* _Work item_: Counting every line in the entries below where the word "columns" occurs, report how many there are. Give only that number.

* _Information_:
--------

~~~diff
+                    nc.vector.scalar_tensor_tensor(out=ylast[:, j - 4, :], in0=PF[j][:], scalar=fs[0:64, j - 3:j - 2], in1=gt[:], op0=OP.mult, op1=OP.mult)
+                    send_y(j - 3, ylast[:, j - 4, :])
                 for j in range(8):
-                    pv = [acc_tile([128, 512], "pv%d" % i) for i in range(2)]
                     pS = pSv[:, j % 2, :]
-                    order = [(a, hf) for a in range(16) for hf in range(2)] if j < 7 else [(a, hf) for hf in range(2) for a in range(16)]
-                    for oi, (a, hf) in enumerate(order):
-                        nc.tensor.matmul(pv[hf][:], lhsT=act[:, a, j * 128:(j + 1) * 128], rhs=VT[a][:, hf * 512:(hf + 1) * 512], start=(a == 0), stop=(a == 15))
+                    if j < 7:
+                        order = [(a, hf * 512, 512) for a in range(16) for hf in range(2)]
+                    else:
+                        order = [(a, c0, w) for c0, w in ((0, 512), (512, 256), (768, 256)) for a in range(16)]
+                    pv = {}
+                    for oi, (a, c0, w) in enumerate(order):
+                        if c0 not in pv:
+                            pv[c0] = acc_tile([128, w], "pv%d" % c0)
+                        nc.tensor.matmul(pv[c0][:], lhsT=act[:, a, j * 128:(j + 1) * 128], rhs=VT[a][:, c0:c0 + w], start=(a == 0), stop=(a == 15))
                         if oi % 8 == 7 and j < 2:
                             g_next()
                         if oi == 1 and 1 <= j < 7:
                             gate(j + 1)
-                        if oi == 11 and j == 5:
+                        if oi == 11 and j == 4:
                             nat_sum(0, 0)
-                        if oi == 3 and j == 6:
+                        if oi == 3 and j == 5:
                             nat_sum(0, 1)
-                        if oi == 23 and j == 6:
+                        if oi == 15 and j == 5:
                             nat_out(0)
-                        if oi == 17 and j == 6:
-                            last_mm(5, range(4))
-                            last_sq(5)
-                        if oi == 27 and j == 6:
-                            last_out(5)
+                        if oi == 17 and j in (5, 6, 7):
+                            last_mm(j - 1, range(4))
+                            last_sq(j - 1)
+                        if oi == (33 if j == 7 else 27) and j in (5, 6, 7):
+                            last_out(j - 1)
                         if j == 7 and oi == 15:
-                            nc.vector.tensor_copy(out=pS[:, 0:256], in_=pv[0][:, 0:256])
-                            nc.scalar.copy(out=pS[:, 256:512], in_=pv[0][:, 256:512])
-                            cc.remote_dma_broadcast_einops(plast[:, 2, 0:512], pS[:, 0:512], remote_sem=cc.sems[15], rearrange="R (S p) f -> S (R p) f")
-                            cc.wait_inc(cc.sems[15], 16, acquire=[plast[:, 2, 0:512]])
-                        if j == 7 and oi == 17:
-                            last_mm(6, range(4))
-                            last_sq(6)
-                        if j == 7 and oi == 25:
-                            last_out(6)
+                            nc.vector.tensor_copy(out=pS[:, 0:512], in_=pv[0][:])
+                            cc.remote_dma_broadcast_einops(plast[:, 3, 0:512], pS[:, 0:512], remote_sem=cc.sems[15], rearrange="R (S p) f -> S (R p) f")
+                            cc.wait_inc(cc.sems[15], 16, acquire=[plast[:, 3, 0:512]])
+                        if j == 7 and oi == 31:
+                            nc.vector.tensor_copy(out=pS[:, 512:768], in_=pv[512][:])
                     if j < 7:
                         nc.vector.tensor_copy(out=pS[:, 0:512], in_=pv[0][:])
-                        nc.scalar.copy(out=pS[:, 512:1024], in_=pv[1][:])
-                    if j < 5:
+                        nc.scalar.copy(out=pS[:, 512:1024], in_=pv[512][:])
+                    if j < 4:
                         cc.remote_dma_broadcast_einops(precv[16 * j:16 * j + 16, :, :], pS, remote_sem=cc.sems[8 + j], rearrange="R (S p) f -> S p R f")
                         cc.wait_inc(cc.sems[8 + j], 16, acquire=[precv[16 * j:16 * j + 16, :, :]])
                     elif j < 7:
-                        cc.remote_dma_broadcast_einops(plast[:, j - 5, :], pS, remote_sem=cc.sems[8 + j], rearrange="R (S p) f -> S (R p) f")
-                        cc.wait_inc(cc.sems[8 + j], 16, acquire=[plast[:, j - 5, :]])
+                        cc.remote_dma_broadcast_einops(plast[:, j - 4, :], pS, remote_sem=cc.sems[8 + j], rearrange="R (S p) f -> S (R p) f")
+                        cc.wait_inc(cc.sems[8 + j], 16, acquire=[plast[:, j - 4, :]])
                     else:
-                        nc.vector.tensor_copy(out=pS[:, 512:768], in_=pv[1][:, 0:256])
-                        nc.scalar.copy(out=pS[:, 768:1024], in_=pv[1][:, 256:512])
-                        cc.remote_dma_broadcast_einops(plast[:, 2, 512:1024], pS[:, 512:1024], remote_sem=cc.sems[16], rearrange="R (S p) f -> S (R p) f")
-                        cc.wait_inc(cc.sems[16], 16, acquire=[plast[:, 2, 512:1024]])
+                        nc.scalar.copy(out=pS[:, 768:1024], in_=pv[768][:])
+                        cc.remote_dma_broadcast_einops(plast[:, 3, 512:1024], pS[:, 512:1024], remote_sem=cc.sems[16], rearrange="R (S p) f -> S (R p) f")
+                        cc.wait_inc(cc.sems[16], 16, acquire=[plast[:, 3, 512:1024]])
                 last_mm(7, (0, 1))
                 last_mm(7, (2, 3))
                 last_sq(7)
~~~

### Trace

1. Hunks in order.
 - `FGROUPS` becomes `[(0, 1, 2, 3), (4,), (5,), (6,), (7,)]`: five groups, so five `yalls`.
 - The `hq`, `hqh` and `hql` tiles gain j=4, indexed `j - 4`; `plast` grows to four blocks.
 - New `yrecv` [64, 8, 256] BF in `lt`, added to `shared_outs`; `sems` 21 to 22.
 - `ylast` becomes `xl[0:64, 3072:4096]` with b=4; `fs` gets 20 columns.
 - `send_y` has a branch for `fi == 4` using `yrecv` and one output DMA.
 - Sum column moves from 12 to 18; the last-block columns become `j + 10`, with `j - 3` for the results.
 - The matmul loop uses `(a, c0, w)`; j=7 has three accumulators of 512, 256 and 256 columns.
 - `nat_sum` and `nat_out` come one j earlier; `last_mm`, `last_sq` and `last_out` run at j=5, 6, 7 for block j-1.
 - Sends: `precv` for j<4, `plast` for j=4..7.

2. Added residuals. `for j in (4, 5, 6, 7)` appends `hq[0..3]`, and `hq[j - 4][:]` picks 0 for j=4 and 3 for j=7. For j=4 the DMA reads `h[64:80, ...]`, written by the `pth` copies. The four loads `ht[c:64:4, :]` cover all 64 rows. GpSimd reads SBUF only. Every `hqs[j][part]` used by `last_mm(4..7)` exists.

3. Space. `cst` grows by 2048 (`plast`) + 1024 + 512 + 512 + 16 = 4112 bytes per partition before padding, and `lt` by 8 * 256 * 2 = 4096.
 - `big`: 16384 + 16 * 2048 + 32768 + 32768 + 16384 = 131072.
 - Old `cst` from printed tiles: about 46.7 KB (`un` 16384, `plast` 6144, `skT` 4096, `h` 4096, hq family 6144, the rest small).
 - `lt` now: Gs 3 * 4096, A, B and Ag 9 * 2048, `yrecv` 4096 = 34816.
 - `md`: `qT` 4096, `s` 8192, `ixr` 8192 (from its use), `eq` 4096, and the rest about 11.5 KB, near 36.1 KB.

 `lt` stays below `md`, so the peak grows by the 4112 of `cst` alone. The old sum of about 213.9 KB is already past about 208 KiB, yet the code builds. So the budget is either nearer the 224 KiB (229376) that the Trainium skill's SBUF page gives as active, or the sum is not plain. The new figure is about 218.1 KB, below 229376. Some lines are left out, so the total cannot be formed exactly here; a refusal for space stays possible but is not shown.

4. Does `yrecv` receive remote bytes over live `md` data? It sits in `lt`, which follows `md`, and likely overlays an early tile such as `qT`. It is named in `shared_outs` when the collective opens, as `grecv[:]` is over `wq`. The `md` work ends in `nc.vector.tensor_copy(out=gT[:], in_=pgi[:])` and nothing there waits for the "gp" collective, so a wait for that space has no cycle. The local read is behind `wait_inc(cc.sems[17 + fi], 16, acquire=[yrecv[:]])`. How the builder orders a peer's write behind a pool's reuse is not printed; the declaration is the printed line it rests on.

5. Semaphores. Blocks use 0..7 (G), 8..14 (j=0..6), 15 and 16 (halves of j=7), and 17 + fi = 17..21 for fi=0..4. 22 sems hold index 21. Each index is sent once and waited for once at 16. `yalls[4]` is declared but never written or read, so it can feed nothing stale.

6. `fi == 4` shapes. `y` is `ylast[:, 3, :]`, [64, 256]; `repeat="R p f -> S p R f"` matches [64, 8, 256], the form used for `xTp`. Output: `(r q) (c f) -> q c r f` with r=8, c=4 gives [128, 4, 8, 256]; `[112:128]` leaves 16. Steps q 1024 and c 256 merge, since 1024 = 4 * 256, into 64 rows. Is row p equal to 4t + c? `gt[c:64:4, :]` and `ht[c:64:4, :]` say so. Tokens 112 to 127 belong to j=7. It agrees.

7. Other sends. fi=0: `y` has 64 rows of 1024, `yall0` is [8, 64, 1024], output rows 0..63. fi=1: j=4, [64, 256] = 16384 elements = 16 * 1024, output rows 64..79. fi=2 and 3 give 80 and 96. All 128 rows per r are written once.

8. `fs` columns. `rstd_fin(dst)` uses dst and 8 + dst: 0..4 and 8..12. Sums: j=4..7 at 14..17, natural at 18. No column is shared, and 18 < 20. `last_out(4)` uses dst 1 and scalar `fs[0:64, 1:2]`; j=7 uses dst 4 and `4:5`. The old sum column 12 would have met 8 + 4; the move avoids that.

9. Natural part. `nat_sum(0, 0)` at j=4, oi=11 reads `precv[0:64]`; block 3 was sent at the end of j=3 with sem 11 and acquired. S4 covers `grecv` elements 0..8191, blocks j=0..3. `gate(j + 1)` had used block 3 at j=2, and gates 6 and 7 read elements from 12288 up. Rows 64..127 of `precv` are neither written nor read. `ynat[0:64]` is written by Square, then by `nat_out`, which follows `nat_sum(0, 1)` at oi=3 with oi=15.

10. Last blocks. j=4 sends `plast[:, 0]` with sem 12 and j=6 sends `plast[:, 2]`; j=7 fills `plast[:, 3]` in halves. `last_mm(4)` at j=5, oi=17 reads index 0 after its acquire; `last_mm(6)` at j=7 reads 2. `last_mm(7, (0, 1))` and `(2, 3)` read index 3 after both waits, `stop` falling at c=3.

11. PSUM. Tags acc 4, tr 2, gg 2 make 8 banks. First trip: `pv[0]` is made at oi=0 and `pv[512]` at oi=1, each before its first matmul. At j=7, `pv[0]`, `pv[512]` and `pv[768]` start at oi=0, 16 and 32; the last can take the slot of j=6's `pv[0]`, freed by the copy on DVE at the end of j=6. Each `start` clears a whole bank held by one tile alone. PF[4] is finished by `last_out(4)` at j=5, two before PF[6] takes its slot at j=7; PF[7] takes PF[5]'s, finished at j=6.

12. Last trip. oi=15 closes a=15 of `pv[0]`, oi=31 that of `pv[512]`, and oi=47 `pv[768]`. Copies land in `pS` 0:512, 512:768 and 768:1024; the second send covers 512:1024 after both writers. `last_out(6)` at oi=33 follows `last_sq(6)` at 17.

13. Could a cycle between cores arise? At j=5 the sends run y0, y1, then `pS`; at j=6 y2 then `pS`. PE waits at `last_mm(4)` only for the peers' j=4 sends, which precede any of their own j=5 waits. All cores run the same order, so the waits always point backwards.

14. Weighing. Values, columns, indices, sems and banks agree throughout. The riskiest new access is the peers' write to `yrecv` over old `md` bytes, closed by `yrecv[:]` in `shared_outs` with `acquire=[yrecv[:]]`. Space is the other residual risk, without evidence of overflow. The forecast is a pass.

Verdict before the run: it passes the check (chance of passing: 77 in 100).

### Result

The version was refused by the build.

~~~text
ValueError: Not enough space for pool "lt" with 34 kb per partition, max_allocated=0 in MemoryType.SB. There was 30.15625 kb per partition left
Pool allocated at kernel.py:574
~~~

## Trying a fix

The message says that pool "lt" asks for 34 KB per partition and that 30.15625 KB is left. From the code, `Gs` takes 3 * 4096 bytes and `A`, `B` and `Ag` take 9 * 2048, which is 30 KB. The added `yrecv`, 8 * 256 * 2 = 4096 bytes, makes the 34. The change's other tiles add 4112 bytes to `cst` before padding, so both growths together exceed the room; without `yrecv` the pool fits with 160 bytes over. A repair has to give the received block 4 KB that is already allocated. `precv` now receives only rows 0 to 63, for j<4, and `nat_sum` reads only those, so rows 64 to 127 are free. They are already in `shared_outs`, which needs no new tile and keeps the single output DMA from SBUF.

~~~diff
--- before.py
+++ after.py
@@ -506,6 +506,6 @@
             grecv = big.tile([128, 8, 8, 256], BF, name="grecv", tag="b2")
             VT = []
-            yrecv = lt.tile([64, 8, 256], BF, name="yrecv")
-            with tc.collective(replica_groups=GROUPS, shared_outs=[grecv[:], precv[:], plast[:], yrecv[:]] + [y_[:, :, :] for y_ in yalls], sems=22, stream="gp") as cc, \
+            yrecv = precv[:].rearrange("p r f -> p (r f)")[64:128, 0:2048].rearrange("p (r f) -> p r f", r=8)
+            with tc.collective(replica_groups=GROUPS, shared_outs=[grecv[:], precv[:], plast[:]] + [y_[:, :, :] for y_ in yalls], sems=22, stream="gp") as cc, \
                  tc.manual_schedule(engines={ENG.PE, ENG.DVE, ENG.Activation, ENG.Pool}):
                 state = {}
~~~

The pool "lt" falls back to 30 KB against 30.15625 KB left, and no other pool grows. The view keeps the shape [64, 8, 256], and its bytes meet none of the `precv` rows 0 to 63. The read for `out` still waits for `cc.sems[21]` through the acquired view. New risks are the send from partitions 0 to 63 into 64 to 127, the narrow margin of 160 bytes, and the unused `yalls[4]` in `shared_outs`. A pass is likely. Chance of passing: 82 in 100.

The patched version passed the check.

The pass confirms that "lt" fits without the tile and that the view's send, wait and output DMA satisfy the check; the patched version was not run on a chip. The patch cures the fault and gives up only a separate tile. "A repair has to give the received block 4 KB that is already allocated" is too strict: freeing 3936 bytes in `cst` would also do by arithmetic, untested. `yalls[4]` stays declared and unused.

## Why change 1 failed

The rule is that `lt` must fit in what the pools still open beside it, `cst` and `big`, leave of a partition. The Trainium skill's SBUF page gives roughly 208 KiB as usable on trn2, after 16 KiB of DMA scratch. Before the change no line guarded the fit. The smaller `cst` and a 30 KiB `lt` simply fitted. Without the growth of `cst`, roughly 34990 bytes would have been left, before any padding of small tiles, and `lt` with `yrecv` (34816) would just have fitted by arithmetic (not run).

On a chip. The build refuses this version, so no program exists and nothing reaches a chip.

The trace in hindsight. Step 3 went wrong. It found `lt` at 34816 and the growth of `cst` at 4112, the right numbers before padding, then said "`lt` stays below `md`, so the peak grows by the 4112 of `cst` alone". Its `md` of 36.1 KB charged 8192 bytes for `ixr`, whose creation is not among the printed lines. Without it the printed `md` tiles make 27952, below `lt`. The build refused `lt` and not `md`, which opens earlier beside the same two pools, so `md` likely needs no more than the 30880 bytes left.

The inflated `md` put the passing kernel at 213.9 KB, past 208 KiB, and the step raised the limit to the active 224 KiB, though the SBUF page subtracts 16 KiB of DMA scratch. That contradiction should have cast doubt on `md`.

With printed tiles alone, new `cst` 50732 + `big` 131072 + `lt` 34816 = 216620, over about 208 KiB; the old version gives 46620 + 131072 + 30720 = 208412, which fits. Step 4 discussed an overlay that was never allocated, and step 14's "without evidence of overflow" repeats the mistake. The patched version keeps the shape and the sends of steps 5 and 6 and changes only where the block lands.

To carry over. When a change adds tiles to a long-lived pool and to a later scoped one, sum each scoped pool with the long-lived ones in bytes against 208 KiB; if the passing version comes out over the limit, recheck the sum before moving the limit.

--------

* _Solved problem_: 5